Task objective: From the line with "The changed kernel" through the line with "Parts of the", inclusive, return each line of the data below exactly and leave the rest out.

┄┄┄┄┄┄┄┄┄┄

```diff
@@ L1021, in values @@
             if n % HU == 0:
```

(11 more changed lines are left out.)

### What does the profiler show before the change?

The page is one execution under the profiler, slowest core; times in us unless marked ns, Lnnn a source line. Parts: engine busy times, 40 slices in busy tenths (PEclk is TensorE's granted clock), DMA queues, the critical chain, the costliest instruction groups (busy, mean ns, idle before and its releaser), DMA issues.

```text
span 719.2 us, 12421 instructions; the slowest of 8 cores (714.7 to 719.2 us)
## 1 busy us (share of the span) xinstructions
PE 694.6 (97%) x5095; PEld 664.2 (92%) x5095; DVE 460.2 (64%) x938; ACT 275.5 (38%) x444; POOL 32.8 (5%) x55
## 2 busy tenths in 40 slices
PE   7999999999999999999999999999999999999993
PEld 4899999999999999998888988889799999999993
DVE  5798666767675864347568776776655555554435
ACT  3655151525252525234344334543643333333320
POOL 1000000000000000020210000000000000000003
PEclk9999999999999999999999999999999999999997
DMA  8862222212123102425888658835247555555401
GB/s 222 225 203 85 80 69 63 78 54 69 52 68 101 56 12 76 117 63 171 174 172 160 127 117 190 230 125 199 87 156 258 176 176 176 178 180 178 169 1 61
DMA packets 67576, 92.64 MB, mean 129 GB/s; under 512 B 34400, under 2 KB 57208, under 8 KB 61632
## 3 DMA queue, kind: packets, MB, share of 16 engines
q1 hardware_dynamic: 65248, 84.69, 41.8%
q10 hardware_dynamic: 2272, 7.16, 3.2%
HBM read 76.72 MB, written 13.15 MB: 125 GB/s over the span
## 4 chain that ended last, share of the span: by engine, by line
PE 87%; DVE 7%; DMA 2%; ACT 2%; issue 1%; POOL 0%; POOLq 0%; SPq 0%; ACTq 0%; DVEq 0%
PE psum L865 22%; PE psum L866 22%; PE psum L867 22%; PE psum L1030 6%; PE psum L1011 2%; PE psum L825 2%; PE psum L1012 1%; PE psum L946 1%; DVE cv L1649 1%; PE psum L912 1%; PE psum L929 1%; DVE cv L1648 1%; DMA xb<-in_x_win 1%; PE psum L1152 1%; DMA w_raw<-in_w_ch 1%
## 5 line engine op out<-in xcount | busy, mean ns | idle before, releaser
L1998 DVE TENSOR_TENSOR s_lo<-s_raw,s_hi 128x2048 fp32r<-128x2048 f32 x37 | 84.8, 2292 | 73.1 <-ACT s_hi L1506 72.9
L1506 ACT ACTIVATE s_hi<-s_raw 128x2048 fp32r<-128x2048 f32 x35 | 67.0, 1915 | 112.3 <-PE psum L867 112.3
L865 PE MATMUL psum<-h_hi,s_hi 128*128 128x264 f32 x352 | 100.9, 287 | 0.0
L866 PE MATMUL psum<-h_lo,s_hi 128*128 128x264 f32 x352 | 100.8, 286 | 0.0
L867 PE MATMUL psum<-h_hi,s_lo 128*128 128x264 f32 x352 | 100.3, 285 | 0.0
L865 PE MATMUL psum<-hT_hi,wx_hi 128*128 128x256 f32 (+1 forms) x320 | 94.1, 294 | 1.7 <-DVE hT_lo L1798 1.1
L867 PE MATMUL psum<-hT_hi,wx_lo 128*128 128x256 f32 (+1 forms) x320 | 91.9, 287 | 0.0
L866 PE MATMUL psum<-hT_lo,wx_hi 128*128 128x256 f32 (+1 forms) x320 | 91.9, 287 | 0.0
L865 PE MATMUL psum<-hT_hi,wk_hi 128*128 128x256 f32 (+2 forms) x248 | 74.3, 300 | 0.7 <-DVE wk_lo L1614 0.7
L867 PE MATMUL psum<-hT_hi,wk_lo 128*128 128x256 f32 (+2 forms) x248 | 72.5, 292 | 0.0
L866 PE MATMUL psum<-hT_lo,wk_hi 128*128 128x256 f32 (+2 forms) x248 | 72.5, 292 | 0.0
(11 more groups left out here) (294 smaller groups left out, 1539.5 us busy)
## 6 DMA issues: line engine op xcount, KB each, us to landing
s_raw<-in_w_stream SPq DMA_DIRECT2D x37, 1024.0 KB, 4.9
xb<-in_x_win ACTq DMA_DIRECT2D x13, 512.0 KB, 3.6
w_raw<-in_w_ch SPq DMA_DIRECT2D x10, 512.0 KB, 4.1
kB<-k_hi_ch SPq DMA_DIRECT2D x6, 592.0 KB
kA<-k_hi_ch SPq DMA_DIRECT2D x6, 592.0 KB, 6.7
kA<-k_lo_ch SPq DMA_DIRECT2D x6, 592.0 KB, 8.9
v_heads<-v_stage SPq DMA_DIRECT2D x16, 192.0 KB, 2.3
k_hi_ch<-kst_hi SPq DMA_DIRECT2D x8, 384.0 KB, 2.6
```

┄┄┄┄┄┄┄┄┄┄

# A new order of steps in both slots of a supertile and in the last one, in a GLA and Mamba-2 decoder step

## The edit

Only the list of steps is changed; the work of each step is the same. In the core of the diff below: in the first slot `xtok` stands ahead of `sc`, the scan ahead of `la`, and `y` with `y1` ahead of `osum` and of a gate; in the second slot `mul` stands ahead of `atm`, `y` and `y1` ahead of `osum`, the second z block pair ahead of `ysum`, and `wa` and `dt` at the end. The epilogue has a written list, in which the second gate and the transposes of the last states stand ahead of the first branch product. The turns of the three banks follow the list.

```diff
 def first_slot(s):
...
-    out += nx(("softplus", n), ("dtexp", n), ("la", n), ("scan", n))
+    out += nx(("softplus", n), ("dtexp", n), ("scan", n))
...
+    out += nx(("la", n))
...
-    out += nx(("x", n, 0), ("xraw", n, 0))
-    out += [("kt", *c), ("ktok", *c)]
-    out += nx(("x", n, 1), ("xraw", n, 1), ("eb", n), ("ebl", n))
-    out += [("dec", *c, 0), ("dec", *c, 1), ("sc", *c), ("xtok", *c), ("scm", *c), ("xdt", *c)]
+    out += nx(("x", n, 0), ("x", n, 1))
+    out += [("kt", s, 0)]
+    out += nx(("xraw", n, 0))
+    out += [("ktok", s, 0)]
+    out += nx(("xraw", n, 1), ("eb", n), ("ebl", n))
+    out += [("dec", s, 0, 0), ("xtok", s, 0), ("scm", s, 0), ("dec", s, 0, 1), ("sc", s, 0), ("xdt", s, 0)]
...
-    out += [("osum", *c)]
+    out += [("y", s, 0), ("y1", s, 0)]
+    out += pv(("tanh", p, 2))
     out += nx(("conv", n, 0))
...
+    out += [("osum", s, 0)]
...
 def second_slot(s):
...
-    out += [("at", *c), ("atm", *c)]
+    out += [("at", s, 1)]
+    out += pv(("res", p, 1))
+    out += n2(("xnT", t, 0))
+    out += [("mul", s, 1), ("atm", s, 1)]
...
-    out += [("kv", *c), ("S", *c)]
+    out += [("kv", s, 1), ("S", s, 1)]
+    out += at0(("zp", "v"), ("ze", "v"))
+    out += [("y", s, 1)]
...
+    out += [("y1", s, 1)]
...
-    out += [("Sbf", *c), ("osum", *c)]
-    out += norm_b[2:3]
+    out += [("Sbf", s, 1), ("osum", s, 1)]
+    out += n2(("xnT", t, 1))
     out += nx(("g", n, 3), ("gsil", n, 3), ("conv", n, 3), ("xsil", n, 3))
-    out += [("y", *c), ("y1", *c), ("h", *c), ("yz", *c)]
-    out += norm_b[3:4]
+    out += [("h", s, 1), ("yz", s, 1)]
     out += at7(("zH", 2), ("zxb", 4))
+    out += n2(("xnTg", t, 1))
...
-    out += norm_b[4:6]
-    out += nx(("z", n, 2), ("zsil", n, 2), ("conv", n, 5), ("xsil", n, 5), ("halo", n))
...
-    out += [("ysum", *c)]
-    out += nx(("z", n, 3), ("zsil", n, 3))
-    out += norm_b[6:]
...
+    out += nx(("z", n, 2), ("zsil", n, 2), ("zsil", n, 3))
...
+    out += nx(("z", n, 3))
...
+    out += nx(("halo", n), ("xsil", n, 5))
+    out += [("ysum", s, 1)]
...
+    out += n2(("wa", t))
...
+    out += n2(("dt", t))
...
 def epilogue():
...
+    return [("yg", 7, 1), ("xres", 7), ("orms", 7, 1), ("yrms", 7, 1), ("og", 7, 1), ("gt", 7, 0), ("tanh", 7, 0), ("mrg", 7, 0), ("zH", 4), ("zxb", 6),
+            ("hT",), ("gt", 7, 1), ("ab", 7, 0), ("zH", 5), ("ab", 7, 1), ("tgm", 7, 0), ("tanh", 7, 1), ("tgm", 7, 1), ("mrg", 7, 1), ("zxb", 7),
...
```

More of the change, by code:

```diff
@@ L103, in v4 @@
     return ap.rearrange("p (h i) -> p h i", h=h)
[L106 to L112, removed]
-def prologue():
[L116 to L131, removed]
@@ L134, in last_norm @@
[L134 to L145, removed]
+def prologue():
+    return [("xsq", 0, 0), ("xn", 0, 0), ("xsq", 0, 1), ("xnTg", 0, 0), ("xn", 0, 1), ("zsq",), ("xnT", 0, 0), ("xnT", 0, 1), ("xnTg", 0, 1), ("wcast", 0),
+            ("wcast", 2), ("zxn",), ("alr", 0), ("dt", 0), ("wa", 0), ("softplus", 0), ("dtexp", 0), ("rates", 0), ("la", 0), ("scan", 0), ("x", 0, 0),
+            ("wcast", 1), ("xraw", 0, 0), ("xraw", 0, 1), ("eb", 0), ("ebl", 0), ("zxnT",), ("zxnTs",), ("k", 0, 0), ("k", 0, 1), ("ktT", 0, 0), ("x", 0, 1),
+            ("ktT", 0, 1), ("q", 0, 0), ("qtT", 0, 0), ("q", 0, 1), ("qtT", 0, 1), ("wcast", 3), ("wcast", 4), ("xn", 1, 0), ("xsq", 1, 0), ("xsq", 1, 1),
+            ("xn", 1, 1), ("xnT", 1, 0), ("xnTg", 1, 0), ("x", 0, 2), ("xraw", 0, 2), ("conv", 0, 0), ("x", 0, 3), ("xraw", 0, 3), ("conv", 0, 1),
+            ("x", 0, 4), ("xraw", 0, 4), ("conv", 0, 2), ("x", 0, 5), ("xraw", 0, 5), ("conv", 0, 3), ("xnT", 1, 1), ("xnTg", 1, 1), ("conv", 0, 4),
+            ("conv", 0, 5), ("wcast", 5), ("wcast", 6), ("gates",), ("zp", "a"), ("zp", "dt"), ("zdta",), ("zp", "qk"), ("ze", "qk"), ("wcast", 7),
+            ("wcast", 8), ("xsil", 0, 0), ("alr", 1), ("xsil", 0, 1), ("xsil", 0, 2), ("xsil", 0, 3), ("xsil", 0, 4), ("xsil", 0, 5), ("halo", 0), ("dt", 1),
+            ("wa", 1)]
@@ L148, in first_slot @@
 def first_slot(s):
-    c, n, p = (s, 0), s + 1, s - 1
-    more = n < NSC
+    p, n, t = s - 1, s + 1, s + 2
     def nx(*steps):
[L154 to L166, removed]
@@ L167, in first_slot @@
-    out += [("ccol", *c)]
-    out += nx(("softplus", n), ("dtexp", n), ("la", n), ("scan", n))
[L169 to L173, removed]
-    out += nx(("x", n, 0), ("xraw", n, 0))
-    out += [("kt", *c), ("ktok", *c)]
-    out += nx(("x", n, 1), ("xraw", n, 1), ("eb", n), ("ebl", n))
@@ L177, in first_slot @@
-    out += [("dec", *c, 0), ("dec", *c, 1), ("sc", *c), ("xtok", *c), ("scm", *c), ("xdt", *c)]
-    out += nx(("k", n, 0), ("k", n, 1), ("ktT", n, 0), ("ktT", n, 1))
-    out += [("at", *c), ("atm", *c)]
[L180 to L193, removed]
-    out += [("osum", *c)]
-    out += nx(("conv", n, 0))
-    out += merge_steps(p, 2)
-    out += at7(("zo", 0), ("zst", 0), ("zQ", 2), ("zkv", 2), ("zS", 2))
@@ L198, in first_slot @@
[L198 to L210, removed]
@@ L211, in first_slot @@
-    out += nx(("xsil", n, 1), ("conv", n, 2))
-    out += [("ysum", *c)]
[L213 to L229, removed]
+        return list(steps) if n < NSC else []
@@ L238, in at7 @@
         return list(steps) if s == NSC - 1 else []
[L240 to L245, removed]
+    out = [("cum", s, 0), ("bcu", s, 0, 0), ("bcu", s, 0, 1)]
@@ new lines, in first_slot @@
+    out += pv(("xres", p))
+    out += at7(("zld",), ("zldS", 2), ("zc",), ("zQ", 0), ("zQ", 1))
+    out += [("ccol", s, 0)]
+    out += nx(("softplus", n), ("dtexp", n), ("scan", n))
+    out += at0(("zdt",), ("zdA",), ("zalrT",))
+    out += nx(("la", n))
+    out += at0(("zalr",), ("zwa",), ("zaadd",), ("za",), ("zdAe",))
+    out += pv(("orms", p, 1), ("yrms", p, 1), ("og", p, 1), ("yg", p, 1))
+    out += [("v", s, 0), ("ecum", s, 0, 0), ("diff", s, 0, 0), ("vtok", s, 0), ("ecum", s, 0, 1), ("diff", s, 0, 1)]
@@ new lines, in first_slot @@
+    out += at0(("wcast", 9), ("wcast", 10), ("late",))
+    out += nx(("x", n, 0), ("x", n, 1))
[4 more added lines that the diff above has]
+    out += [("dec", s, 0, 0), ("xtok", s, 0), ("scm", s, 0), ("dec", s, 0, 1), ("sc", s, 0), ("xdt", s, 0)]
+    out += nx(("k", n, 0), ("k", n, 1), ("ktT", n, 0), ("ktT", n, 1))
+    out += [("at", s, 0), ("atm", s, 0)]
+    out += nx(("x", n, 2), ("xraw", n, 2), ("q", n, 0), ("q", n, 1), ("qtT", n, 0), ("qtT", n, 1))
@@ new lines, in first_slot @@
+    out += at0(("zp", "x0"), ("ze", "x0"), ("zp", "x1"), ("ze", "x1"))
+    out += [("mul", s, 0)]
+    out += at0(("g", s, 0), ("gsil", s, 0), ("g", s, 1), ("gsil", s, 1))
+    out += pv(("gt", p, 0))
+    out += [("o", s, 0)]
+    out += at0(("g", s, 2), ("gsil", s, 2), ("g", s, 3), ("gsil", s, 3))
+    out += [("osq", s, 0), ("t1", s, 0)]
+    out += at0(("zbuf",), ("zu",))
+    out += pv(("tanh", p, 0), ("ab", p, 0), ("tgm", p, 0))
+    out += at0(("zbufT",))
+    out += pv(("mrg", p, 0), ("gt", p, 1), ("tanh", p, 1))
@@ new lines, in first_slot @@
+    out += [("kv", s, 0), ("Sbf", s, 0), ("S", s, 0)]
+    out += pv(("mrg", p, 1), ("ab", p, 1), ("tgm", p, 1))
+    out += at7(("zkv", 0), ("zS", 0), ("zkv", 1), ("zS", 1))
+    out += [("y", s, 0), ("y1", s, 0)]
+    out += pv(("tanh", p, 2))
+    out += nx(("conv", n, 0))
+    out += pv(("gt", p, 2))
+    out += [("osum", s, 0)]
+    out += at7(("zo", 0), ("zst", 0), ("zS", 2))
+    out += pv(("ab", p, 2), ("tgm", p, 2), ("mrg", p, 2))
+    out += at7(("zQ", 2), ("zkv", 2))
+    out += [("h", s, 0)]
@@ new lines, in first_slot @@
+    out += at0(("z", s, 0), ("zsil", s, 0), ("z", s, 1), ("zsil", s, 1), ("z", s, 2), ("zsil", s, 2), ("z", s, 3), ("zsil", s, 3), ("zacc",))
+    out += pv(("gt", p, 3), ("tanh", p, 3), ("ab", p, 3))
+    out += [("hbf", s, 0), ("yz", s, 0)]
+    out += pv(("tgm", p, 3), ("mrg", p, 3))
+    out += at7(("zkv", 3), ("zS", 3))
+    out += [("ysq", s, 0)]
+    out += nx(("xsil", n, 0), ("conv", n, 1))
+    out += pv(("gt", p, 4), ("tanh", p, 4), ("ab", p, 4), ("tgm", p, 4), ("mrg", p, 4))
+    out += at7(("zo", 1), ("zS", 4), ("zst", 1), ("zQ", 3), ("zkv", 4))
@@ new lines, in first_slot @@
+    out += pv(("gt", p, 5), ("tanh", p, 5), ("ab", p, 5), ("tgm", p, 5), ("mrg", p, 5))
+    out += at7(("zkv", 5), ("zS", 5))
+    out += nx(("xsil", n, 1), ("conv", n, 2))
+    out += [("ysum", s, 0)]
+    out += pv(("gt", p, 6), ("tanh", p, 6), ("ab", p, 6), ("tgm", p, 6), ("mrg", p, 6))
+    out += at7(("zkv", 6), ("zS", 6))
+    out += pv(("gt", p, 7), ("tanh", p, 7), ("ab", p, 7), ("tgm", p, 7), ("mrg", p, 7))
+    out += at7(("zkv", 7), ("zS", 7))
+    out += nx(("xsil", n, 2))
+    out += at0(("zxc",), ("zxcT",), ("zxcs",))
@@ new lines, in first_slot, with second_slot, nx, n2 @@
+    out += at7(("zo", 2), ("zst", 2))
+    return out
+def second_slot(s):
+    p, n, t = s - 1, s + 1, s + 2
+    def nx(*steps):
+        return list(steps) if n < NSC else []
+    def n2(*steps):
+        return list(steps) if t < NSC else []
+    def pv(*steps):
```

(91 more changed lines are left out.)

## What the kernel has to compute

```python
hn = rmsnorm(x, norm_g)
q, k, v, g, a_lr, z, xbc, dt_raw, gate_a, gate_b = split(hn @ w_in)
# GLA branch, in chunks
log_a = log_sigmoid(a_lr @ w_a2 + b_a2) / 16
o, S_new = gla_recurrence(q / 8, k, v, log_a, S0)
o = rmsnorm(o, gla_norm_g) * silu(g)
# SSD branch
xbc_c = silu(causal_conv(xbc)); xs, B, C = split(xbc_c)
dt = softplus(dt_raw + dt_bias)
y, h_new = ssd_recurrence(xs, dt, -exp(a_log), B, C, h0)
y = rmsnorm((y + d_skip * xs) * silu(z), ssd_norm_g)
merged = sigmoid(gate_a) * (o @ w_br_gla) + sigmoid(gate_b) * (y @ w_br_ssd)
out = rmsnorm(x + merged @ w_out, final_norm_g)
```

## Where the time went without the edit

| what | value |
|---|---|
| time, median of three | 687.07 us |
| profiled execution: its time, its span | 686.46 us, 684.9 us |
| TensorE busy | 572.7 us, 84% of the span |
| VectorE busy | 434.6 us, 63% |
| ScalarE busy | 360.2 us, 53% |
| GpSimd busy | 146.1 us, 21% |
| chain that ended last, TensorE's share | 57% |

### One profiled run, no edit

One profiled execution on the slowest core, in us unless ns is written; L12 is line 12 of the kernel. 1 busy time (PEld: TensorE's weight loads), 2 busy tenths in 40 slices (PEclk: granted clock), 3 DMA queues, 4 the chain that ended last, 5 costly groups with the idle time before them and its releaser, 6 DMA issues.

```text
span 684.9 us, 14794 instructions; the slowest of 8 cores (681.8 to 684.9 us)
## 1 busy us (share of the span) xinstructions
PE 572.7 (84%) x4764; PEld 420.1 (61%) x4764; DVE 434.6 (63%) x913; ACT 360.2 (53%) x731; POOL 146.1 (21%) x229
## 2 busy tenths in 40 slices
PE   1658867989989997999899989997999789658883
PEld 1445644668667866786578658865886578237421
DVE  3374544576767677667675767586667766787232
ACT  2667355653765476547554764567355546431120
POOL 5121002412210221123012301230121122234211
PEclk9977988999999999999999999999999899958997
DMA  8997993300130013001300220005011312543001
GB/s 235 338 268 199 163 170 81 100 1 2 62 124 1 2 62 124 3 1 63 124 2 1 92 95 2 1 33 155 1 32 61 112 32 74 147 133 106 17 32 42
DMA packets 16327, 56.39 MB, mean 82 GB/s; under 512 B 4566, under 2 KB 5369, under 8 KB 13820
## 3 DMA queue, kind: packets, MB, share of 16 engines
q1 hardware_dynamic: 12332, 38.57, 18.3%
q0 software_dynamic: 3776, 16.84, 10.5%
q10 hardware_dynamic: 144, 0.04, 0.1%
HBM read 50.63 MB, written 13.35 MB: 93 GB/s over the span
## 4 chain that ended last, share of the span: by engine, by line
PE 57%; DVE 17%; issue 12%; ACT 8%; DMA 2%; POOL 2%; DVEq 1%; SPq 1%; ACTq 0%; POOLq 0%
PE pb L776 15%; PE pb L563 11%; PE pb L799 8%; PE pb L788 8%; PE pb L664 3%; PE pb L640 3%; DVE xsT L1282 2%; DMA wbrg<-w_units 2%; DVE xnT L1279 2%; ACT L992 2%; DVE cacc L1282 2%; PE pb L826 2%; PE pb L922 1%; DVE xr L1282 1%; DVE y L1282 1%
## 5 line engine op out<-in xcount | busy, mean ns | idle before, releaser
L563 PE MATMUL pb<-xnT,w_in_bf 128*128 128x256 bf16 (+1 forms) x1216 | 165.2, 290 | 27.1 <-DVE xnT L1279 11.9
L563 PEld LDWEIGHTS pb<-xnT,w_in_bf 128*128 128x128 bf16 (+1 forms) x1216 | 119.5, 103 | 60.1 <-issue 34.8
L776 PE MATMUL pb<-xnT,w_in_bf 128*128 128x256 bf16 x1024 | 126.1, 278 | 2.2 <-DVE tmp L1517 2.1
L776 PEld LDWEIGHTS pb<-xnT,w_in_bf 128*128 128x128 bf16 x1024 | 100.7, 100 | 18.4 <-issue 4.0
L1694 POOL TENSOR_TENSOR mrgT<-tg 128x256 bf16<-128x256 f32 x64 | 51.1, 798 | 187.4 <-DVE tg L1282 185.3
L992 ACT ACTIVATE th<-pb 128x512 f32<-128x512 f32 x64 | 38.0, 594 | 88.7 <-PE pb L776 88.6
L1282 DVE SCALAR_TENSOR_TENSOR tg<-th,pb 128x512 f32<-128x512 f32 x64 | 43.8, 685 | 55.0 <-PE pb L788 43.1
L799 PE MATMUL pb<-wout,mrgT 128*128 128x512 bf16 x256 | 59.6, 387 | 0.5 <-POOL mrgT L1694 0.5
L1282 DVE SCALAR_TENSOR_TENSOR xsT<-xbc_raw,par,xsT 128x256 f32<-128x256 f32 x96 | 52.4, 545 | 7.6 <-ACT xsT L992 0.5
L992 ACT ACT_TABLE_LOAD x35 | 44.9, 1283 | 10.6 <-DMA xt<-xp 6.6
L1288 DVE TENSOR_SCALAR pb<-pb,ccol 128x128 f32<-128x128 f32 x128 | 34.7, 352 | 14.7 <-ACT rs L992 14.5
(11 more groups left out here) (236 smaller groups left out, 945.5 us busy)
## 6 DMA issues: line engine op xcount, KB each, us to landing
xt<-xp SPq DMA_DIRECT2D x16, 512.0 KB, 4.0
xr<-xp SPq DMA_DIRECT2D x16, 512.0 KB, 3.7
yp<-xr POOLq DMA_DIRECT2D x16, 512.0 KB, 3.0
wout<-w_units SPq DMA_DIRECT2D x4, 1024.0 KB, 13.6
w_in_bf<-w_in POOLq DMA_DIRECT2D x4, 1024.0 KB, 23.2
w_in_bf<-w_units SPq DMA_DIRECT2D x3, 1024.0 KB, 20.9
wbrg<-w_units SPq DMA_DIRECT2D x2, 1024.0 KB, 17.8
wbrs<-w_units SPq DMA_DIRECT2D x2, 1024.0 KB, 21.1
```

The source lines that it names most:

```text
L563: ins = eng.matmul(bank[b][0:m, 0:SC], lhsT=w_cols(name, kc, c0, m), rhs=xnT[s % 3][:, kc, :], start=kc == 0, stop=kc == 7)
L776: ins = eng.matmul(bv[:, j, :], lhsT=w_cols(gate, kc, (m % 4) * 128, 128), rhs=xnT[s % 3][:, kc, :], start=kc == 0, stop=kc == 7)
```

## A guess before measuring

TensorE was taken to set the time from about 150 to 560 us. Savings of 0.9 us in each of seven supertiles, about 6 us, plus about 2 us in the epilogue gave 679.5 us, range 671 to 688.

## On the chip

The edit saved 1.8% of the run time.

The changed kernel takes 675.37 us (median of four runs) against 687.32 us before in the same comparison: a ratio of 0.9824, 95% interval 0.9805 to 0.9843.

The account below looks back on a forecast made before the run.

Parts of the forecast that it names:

┄┄┄┄┄┄┄┄┄┄

Task result:
The changed kernel takes 675.37 us (median of four runs) against 687.32 us before in the same comparison: a ratio of 0.9824, 95% interval 0.9805 to 0.9843.

The account below looks back on a forecast made before the run.

Parts of the forecast that it names:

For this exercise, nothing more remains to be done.